Required action: Say how many lines in the records hold the word "PIECES", and give nothing but that number.

Material for this task:

───

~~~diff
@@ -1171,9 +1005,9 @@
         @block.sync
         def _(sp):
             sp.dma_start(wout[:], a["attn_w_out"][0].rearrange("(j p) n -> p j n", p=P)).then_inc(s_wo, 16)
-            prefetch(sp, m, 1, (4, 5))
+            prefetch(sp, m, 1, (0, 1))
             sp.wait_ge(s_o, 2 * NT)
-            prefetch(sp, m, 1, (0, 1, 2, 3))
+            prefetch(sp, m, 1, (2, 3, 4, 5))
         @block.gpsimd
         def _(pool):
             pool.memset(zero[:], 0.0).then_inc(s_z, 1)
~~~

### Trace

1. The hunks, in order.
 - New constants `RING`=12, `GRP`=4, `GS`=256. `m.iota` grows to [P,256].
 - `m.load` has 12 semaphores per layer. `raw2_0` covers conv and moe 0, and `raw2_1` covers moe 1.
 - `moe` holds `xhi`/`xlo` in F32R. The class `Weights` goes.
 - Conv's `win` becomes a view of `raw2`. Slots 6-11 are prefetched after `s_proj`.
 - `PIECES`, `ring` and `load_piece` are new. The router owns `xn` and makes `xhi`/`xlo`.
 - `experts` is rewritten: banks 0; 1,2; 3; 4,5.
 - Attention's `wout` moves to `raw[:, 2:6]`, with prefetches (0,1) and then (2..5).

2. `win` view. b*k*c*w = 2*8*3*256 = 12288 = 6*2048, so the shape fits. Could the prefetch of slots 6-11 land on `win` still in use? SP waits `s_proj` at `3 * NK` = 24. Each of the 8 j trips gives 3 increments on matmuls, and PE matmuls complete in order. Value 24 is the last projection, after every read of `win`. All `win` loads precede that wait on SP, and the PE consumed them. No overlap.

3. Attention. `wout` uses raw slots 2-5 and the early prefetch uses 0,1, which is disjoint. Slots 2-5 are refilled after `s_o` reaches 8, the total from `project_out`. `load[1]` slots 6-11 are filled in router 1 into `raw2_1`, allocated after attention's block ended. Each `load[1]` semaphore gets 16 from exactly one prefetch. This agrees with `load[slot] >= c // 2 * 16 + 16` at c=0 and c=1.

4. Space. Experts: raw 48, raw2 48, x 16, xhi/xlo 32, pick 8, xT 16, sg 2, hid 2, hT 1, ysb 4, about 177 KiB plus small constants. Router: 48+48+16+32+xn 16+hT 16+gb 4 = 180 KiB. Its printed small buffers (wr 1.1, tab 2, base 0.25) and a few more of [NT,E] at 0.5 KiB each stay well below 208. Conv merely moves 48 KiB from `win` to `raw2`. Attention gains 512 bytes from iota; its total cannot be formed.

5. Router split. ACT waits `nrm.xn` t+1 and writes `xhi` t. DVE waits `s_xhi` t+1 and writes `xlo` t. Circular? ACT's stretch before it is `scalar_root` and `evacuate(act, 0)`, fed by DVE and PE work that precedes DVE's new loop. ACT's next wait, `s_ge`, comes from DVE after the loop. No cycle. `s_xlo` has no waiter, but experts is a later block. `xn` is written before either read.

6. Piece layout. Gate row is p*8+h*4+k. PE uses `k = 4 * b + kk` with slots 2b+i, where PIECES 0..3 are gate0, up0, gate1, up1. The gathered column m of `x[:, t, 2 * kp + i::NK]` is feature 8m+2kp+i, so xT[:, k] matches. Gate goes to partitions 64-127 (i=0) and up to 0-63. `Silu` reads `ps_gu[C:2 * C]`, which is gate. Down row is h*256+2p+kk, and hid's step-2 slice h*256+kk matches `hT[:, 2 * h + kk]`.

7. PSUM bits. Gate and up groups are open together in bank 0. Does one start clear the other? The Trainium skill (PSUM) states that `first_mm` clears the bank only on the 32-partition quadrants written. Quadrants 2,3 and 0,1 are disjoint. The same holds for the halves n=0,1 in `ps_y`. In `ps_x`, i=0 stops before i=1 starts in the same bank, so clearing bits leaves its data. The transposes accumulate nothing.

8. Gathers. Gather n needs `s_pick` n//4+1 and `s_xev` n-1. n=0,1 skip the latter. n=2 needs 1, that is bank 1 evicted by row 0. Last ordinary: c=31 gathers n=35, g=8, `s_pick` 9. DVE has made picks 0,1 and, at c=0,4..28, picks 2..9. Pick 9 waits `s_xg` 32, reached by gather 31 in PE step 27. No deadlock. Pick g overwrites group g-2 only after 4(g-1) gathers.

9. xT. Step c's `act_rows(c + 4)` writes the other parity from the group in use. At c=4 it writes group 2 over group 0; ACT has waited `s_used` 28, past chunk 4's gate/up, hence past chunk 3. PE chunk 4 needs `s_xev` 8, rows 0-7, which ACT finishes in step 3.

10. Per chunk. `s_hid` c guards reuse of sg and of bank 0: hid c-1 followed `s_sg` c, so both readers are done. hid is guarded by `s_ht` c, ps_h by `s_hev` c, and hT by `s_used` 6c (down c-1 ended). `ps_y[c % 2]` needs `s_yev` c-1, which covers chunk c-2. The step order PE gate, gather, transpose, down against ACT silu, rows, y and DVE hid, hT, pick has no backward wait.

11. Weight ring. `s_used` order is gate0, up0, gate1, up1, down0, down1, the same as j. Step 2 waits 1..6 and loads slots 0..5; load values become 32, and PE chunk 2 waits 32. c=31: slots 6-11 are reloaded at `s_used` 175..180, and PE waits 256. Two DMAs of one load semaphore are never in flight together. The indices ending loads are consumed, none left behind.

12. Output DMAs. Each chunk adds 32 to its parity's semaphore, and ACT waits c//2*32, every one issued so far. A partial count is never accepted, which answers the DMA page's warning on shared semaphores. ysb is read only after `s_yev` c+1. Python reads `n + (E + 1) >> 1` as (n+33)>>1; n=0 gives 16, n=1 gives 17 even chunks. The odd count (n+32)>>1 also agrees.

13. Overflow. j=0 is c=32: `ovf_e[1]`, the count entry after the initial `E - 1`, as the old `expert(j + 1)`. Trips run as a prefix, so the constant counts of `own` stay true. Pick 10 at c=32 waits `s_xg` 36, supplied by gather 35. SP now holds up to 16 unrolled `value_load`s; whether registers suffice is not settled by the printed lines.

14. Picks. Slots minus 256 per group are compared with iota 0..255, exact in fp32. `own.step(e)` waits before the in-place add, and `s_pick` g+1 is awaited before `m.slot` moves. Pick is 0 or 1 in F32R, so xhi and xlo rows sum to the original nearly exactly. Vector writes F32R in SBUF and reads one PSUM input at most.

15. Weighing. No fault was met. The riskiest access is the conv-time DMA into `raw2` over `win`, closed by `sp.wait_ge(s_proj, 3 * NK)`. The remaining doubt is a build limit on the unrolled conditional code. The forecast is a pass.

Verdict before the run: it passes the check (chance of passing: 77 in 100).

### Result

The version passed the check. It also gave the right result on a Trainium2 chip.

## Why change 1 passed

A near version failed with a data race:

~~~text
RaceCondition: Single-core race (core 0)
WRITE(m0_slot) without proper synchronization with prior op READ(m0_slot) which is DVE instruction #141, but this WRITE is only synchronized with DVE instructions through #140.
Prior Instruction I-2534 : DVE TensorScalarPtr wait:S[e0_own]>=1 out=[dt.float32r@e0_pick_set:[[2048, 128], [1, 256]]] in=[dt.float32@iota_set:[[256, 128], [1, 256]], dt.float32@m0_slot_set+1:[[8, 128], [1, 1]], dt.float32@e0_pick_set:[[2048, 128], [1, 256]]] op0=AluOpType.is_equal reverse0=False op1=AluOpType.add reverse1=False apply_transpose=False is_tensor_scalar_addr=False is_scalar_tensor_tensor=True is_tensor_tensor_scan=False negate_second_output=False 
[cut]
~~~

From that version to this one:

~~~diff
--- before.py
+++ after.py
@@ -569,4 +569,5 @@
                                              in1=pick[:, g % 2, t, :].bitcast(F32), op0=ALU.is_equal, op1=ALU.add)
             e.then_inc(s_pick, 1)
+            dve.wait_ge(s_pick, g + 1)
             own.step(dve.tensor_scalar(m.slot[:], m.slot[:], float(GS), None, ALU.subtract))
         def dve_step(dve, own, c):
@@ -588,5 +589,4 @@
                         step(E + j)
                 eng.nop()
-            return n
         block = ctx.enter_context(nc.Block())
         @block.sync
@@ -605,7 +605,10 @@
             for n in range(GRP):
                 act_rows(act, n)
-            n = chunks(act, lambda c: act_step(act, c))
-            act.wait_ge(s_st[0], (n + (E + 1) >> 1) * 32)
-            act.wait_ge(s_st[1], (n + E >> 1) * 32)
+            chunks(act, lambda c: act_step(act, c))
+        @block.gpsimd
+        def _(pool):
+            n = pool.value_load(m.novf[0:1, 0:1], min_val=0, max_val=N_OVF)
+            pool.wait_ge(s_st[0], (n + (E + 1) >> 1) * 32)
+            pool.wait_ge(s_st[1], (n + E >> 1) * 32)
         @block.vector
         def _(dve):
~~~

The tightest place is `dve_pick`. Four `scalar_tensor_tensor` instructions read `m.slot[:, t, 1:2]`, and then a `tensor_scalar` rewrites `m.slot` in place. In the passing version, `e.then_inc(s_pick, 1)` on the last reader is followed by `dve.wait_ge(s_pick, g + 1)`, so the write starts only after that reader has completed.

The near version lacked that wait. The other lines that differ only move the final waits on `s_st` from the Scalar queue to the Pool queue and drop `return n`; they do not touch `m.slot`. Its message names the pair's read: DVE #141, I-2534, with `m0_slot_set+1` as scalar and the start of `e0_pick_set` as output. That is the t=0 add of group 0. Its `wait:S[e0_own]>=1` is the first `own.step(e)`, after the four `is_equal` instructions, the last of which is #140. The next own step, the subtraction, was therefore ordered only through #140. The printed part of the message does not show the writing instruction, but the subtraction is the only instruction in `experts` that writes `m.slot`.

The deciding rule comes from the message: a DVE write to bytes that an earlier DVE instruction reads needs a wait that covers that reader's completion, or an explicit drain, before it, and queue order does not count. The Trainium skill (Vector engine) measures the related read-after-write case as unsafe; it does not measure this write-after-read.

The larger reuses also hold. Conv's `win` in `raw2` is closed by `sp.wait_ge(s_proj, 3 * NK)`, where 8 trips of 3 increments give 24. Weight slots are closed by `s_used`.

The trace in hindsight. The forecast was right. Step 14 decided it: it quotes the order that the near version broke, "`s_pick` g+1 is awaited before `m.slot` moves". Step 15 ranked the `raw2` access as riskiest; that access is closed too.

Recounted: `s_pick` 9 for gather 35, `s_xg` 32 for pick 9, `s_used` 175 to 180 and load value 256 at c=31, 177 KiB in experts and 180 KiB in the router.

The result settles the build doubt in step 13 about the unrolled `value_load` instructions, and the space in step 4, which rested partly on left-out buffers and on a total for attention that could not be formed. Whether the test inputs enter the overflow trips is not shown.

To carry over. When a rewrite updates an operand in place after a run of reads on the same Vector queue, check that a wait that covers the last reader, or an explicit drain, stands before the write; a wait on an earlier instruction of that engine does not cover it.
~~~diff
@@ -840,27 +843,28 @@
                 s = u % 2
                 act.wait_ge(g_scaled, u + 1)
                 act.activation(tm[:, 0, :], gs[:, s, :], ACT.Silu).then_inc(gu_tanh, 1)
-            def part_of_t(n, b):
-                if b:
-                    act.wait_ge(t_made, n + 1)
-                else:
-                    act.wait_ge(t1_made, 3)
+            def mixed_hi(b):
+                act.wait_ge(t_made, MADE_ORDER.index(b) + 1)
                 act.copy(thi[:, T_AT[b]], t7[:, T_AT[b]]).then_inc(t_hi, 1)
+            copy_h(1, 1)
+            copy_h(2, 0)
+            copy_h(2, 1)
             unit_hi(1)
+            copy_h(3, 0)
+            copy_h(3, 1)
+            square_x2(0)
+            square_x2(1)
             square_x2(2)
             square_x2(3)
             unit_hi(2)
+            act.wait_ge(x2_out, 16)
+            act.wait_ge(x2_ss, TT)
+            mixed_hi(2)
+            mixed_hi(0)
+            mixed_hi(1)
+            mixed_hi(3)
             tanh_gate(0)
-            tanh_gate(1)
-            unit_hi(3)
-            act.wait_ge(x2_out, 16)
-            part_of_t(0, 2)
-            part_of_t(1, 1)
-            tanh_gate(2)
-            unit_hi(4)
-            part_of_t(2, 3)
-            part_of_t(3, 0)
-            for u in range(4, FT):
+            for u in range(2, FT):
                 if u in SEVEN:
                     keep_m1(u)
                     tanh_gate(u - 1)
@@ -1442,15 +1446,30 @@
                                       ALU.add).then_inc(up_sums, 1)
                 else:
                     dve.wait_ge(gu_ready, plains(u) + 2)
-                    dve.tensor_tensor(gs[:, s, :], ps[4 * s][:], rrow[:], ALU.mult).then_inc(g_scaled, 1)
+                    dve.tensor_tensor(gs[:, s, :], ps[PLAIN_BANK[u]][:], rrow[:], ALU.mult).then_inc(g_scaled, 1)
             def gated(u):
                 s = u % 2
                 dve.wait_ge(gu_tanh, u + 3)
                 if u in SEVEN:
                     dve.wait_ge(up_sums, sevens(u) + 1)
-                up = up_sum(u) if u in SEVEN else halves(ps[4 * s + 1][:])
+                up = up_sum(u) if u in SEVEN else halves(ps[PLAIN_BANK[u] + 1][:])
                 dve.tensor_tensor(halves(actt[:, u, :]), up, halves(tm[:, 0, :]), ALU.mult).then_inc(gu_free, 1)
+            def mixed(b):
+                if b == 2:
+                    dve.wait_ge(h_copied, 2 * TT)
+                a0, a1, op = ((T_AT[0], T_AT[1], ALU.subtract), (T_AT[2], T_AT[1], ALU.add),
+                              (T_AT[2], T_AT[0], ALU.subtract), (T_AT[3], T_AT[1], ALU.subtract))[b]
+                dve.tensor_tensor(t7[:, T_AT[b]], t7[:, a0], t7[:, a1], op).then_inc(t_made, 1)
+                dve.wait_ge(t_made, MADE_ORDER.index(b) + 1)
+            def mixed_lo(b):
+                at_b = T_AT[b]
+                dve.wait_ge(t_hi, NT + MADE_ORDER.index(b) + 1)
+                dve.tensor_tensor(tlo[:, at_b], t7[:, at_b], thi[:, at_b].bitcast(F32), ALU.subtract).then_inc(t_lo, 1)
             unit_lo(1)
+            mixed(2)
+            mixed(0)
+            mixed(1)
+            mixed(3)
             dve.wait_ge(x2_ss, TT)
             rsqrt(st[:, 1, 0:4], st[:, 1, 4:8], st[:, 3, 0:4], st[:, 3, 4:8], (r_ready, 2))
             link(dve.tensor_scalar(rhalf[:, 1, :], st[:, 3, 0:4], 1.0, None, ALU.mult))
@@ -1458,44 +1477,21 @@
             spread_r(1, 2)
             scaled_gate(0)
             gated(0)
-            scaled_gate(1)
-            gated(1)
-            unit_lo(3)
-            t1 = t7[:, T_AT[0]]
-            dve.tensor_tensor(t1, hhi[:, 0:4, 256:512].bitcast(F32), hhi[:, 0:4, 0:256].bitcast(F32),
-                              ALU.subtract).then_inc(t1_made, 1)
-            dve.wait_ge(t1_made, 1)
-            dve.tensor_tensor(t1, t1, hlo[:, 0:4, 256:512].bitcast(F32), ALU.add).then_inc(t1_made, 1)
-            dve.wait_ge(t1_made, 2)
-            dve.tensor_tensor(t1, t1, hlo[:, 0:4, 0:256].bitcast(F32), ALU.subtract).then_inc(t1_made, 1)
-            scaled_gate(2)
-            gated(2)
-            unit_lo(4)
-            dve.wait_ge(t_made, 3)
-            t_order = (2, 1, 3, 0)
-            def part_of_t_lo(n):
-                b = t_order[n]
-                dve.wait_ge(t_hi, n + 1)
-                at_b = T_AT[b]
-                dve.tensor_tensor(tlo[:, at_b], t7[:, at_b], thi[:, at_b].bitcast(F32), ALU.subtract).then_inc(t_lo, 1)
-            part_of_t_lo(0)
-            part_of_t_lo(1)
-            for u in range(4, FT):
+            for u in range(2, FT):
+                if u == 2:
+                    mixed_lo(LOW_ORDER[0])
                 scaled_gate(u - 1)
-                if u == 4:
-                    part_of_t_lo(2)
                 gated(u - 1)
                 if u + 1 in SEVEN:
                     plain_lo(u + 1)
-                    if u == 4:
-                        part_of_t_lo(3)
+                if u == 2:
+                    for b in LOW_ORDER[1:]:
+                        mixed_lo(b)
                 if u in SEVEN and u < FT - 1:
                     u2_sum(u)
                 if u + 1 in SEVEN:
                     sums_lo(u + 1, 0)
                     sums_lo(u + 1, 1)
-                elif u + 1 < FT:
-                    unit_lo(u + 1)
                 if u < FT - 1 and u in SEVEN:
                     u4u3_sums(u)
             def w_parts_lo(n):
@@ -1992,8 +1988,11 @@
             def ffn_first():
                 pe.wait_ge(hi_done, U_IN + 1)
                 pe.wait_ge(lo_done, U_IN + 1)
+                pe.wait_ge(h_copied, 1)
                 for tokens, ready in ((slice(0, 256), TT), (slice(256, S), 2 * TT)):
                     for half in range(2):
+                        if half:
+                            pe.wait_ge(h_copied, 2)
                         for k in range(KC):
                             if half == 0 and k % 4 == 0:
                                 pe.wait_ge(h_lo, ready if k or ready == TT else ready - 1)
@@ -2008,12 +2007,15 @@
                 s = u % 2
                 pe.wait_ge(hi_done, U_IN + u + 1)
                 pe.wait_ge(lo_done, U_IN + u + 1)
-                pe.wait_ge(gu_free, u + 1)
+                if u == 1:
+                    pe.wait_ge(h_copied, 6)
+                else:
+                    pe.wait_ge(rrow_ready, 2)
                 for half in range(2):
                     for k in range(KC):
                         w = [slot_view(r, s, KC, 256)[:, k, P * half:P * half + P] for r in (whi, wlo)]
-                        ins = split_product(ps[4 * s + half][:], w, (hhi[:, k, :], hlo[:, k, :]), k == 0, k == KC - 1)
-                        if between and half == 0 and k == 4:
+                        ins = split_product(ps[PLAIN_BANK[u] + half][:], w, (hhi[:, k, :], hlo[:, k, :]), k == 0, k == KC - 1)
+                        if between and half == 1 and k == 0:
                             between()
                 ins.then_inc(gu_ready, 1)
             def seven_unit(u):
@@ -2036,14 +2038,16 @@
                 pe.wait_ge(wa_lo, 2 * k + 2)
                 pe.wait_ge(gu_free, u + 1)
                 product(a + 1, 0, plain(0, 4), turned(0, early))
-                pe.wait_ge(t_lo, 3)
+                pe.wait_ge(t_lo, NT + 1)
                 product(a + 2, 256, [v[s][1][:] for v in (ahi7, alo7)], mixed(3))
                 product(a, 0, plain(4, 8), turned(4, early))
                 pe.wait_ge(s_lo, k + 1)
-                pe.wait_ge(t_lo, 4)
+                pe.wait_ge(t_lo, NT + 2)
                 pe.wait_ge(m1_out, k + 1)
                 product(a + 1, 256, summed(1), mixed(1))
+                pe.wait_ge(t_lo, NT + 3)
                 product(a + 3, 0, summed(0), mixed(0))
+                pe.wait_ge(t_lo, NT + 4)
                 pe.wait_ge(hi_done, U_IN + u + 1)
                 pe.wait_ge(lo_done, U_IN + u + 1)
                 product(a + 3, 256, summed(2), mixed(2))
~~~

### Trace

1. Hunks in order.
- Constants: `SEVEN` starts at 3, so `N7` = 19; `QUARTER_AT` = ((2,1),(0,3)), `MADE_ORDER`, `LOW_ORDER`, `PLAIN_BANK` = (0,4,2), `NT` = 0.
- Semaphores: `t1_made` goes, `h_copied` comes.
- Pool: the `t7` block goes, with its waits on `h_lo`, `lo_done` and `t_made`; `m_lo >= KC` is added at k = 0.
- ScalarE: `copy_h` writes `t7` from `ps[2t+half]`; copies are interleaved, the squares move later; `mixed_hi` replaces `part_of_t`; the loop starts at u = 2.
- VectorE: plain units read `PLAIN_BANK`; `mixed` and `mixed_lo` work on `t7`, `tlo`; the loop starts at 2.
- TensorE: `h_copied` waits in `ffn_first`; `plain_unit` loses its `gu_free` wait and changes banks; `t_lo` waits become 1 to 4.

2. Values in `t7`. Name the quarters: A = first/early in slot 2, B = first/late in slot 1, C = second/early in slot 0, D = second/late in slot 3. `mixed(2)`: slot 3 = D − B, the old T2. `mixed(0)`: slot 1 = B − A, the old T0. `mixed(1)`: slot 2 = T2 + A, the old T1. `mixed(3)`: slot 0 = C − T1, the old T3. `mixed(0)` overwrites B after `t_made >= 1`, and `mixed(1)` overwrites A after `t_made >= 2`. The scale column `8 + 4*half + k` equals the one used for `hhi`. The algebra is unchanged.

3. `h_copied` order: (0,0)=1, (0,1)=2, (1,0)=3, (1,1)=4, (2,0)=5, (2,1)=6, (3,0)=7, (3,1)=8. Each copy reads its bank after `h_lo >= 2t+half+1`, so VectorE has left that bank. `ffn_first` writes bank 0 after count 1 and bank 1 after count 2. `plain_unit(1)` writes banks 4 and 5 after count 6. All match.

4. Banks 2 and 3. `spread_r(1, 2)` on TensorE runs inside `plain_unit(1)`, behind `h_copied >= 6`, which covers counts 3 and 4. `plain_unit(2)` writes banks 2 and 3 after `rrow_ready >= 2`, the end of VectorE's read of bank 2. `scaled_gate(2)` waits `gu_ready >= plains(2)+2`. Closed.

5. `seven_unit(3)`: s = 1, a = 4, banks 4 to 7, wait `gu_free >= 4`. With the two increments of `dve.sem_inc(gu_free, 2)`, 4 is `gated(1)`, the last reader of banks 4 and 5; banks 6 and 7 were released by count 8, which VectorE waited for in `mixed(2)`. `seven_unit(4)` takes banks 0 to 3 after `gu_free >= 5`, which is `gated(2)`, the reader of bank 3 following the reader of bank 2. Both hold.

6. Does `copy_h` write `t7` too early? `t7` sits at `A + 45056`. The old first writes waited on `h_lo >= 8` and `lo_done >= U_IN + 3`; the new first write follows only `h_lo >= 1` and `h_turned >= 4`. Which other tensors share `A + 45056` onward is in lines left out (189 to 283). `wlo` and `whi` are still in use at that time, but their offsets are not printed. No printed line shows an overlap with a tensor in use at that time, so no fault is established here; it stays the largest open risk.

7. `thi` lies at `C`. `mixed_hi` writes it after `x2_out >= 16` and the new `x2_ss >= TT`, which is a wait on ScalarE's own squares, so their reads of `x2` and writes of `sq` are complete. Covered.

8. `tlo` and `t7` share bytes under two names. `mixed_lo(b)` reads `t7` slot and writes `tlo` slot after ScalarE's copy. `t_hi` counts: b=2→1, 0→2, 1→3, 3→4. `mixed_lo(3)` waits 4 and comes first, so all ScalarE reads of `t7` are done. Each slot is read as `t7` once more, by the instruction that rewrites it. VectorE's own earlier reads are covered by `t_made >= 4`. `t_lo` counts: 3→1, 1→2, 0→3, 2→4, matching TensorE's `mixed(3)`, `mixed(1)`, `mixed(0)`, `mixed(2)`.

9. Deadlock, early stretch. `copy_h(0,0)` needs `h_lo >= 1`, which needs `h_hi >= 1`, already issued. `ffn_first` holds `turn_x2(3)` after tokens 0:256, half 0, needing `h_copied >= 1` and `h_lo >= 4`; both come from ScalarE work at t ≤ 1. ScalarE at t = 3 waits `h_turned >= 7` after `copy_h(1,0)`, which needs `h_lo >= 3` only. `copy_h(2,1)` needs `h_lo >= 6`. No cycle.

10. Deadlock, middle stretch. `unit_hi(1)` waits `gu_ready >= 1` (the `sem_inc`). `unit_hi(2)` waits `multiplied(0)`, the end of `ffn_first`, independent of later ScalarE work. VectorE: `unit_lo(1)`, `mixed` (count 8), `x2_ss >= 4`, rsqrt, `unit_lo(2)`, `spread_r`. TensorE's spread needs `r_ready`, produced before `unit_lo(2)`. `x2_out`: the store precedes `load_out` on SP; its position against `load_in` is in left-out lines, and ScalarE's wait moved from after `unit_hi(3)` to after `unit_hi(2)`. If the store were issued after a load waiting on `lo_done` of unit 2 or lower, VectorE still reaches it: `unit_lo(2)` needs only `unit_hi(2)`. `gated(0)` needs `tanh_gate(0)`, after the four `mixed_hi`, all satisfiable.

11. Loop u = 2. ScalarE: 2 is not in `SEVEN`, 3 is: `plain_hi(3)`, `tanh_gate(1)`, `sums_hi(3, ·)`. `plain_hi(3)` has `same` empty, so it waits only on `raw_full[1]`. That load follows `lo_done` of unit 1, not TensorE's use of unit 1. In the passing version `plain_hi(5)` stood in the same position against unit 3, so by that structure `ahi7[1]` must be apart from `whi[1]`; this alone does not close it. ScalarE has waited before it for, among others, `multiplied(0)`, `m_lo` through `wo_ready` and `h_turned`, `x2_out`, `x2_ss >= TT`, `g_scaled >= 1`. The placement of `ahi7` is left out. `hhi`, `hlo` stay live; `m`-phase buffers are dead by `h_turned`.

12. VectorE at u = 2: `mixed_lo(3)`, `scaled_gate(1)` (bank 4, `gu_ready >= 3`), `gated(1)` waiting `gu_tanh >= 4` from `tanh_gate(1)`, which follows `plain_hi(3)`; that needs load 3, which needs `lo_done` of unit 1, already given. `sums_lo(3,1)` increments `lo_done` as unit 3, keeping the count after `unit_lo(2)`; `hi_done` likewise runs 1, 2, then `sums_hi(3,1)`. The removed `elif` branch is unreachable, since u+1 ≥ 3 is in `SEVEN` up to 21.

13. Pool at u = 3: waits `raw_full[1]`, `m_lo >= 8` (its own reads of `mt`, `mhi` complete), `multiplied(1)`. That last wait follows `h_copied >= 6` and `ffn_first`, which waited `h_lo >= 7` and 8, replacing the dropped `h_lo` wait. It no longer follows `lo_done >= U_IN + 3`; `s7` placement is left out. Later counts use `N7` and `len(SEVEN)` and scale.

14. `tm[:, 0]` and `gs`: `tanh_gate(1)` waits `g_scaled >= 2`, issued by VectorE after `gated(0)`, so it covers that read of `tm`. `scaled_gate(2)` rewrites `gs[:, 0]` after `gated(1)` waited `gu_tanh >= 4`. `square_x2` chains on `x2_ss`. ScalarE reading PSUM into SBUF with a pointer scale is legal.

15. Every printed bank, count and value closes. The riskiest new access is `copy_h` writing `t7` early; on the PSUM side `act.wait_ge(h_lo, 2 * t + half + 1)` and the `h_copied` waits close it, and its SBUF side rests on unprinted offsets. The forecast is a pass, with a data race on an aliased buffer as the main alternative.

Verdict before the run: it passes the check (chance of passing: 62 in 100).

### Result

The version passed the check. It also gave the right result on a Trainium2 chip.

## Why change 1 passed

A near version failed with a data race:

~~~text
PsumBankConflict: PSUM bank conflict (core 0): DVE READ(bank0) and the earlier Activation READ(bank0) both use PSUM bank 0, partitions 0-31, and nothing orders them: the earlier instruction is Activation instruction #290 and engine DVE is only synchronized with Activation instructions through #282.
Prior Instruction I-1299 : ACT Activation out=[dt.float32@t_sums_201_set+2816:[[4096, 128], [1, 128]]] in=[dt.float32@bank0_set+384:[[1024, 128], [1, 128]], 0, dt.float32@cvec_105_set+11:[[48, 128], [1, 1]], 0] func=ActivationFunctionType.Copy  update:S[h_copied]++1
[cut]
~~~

───

Response for this exercise: 2